'''
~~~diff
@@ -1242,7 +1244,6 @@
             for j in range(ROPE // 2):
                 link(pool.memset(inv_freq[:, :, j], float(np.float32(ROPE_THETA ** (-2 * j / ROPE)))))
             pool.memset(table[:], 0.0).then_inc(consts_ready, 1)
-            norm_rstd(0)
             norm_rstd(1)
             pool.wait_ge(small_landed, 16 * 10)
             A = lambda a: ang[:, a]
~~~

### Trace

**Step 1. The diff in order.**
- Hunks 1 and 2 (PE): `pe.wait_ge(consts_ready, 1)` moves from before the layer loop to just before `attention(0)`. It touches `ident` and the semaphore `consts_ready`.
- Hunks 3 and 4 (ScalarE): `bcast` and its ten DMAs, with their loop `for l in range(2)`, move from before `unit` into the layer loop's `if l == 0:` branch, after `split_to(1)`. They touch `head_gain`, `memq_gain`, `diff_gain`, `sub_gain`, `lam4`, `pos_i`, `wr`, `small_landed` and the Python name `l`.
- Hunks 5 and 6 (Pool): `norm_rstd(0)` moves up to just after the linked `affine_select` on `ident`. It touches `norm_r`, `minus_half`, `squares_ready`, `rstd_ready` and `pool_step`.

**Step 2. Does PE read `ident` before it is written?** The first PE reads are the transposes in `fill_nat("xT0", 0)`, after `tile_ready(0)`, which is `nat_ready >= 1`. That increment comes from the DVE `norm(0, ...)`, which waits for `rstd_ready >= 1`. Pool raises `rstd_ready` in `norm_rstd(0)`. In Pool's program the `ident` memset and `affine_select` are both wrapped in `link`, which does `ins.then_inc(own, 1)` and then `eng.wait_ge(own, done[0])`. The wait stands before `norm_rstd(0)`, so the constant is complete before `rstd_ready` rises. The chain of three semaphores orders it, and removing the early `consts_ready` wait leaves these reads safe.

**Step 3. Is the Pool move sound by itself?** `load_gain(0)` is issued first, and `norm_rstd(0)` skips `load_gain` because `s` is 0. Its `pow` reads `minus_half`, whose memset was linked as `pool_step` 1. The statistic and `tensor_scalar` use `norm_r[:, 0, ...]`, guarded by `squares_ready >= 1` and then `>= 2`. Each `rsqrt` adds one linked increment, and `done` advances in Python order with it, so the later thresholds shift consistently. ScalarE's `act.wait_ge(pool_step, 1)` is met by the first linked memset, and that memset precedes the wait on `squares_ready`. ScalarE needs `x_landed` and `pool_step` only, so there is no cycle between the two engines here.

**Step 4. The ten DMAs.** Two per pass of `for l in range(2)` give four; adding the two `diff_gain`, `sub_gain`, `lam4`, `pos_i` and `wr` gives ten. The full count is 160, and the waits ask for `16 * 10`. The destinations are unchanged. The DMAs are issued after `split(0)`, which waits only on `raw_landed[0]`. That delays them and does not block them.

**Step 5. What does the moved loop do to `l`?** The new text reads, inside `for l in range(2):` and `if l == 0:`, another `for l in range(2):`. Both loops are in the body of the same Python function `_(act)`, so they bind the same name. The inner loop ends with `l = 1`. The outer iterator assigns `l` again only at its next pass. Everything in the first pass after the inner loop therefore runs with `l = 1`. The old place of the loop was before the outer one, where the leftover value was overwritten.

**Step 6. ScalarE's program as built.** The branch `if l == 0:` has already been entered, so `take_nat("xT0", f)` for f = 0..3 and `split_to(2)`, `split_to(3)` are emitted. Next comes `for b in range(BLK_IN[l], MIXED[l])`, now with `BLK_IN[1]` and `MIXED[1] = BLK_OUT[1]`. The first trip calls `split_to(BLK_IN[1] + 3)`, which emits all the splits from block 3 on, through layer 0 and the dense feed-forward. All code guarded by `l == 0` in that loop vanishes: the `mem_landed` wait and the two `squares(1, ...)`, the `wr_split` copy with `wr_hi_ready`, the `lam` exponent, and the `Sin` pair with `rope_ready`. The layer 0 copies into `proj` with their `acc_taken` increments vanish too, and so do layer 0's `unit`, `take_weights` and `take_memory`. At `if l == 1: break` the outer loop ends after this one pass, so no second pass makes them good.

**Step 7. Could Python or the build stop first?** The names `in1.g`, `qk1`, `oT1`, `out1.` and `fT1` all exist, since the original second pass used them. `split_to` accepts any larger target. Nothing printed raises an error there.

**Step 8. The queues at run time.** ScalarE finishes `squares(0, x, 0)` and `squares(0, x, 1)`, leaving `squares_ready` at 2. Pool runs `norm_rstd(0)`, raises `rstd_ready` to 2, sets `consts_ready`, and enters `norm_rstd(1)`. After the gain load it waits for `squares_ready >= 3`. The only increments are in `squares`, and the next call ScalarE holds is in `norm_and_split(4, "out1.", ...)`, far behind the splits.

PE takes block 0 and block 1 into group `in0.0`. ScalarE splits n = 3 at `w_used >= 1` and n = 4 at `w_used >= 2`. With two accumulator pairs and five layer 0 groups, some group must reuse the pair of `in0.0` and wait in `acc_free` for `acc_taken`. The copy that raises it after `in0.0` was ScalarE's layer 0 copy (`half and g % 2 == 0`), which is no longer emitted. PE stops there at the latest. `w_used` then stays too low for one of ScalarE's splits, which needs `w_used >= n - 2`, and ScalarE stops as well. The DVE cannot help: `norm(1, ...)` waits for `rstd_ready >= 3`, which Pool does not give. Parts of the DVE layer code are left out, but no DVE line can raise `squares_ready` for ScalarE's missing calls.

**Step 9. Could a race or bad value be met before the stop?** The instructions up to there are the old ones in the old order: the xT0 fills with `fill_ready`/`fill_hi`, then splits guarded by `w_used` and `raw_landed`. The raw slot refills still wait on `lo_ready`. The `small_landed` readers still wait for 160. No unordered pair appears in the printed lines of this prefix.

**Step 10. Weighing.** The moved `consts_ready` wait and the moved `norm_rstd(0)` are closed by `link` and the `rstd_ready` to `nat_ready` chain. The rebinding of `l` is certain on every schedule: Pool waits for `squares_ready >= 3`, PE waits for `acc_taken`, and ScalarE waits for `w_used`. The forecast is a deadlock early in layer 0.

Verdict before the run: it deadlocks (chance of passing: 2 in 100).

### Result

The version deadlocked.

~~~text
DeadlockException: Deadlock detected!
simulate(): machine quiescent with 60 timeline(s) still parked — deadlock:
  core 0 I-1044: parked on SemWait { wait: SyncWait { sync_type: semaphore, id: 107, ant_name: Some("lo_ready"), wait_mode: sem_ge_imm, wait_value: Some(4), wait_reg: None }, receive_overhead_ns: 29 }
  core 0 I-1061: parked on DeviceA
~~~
'''
> What needs to be done: The count, and nothing else: how many lines of the entries contain the word "increments"?

> Output: 2